■ Stored items
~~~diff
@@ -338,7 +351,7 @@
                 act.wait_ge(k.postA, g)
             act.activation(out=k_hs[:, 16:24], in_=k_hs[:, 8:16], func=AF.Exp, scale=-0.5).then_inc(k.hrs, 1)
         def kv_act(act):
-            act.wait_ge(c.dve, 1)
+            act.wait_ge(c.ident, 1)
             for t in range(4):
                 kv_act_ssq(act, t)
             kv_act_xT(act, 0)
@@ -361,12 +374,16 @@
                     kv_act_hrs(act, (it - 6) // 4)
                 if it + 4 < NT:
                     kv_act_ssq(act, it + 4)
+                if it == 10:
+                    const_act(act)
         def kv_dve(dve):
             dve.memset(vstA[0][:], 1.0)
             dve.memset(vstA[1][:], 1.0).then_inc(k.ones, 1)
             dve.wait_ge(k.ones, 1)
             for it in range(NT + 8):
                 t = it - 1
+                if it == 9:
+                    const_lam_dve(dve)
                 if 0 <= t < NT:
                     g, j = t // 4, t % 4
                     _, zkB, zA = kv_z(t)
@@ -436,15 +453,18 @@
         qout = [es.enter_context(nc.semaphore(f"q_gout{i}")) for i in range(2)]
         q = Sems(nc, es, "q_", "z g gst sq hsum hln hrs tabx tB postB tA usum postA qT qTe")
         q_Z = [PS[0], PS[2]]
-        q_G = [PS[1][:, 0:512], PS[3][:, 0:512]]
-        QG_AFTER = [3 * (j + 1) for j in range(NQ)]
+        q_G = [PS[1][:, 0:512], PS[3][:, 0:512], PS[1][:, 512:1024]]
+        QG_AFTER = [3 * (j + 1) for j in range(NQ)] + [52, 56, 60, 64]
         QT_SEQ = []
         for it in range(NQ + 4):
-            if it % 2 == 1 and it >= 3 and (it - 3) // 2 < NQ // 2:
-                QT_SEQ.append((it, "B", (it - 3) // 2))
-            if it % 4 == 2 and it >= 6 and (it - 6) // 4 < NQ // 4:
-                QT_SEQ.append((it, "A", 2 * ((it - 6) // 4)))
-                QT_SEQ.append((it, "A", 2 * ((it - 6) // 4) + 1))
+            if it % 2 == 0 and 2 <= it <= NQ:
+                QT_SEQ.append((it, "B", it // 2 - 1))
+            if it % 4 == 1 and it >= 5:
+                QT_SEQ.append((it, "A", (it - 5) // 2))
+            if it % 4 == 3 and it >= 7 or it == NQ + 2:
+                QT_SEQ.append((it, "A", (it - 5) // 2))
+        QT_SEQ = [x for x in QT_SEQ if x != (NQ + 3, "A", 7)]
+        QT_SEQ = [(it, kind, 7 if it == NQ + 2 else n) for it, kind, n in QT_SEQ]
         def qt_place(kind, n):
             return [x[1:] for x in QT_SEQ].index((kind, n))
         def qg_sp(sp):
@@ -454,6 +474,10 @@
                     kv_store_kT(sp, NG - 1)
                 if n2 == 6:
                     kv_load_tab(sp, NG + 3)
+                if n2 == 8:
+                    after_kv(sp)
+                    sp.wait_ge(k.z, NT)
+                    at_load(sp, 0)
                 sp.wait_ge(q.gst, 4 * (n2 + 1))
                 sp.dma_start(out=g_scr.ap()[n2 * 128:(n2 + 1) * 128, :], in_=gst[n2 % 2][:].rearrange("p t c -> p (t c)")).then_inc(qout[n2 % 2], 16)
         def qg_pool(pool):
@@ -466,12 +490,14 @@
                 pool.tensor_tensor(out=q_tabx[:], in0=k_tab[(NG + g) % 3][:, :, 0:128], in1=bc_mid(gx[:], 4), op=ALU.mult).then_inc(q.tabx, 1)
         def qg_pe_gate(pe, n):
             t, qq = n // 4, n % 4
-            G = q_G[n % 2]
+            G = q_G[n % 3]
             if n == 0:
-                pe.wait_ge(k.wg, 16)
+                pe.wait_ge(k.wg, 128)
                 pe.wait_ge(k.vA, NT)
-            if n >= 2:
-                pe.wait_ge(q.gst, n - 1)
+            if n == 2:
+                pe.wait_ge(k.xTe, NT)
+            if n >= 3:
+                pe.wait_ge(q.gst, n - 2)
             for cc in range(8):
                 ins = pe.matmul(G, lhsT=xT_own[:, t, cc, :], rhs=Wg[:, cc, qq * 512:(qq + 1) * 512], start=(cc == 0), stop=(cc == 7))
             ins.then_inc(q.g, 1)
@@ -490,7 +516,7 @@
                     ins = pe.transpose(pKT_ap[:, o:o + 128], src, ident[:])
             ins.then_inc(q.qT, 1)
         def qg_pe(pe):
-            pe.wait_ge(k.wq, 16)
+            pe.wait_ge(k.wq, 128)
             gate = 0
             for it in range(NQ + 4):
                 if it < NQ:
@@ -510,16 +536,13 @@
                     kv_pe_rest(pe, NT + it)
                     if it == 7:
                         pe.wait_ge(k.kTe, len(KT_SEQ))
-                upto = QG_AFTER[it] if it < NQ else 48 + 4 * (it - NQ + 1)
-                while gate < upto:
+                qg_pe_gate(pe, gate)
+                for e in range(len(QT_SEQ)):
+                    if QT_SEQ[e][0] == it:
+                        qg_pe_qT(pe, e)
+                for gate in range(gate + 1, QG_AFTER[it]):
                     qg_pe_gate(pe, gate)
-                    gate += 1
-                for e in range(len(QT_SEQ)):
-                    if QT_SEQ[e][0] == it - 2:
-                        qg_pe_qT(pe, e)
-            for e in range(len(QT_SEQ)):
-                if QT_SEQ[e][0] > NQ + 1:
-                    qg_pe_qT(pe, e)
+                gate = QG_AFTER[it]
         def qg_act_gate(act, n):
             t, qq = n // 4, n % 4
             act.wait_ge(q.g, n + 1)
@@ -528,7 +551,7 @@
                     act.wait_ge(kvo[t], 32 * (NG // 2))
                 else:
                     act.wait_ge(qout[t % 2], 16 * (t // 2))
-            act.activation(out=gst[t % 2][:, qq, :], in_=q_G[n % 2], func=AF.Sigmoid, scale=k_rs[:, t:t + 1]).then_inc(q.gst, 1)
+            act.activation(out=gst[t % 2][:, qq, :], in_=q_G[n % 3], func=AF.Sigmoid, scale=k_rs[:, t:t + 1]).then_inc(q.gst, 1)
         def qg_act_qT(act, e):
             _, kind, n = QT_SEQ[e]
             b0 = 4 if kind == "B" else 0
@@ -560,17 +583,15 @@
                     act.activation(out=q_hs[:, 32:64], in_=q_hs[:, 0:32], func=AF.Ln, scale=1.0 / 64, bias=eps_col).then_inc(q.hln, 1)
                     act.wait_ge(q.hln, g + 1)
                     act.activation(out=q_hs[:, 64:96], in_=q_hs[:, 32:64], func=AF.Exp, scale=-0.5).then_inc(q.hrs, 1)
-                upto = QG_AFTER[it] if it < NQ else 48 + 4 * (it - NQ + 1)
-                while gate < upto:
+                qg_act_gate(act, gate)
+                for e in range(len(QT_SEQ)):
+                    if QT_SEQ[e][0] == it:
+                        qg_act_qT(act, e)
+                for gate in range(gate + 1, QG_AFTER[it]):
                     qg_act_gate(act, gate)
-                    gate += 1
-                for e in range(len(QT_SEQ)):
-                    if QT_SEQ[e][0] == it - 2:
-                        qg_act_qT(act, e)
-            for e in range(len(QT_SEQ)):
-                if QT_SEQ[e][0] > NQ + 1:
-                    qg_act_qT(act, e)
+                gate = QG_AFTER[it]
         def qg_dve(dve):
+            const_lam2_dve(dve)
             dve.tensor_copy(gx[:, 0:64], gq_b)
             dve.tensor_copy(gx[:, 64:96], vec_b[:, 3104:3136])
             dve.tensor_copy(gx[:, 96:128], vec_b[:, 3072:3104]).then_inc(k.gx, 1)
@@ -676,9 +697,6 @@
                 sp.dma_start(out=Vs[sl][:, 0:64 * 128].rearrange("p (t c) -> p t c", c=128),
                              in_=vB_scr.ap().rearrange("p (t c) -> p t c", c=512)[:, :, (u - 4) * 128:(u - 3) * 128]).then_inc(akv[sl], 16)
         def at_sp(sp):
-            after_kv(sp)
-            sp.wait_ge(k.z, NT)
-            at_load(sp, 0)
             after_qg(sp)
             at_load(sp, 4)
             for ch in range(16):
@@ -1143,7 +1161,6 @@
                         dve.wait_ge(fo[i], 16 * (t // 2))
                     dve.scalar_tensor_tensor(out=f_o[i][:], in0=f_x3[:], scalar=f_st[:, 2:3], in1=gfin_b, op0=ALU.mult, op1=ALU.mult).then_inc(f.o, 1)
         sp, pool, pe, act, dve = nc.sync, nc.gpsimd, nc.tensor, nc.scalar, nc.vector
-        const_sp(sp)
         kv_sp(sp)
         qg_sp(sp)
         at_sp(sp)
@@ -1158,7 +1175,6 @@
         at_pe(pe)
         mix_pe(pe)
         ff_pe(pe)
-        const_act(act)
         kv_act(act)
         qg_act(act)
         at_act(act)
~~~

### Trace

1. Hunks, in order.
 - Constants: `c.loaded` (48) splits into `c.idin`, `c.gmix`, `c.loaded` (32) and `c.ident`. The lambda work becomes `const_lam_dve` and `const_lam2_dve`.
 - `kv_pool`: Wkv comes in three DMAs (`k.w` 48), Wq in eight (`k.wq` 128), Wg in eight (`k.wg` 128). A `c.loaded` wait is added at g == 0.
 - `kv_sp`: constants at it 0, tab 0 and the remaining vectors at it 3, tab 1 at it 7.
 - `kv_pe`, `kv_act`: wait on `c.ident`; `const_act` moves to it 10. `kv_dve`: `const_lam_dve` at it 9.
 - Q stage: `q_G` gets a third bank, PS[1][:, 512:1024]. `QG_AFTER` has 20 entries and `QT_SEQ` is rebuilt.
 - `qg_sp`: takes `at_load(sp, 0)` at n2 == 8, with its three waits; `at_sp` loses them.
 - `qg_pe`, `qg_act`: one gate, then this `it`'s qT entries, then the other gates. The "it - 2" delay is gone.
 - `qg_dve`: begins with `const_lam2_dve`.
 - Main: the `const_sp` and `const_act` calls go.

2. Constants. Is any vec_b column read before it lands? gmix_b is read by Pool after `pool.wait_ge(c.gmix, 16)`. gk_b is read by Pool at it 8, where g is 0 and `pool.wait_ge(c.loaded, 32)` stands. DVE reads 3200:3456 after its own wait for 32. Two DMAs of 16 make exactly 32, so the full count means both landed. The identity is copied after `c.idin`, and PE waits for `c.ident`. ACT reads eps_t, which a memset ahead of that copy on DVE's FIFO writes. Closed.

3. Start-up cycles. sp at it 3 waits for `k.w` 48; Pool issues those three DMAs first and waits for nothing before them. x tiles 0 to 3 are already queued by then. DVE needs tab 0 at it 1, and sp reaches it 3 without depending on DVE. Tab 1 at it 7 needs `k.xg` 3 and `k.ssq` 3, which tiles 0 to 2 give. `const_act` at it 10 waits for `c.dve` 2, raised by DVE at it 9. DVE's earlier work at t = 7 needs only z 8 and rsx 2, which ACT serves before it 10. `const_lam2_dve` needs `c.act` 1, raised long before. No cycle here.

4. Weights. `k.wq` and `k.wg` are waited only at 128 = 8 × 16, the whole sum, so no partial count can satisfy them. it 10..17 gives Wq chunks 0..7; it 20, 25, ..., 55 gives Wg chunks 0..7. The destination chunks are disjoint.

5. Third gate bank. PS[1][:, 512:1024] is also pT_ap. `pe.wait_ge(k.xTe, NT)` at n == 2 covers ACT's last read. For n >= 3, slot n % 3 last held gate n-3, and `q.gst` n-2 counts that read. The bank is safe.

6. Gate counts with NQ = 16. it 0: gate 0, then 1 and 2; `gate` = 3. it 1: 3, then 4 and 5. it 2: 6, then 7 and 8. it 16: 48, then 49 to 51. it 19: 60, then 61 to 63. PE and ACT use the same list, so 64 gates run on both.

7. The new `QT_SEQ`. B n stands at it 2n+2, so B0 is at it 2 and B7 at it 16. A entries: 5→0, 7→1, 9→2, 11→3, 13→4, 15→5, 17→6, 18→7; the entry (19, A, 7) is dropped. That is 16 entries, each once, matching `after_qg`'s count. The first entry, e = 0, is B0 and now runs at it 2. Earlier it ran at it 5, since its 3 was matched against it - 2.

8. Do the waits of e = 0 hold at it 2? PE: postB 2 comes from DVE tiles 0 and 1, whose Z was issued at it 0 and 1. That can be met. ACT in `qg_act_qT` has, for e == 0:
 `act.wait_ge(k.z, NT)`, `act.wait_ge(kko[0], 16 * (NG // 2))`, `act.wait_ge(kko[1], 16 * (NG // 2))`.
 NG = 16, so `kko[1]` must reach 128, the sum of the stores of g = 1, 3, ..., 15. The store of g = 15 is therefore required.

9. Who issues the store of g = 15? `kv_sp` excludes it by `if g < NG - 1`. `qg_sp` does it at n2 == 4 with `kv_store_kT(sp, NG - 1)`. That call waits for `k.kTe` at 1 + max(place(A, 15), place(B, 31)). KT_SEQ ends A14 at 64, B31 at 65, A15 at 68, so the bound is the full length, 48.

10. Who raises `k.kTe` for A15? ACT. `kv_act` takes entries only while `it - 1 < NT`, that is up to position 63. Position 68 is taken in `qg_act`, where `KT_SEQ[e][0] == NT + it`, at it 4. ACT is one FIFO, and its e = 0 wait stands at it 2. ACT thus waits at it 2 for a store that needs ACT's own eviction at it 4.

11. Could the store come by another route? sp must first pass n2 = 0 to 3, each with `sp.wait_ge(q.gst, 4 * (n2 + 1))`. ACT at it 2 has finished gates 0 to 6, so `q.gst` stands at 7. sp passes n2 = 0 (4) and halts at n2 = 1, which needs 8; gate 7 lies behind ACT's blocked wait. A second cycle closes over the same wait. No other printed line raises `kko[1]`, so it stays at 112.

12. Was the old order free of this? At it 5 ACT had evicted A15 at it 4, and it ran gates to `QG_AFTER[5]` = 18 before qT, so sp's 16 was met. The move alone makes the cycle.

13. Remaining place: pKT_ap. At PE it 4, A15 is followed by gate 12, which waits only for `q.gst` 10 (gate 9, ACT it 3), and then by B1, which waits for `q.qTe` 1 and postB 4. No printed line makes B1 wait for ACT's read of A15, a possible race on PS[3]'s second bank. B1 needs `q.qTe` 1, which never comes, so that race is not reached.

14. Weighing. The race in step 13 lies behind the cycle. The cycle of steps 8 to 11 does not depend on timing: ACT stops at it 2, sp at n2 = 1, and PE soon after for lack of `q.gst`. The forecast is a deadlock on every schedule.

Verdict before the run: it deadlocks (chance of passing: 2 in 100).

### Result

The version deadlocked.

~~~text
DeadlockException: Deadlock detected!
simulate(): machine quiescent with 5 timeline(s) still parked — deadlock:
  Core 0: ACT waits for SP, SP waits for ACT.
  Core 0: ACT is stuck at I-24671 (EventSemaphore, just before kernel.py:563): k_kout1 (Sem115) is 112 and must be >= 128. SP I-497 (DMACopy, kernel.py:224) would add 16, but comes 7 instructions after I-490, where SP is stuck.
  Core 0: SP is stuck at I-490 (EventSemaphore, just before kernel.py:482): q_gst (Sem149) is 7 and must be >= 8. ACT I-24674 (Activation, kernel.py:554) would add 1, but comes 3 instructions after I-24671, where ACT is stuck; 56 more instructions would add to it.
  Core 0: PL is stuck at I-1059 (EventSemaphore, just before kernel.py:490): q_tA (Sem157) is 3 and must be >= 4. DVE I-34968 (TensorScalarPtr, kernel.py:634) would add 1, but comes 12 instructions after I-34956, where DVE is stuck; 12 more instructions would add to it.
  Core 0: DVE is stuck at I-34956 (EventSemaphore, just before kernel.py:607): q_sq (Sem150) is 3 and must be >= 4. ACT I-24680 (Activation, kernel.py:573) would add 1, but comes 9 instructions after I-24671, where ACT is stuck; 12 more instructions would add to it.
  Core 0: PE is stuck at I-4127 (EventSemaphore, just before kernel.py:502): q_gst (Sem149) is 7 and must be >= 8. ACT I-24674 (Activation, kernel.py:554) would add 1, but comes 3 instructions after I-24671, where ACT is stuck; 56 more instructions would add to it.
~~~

■ Problem
Reply with one number: the count of lines in the entries that include the word "other".

■ Exercise answer
2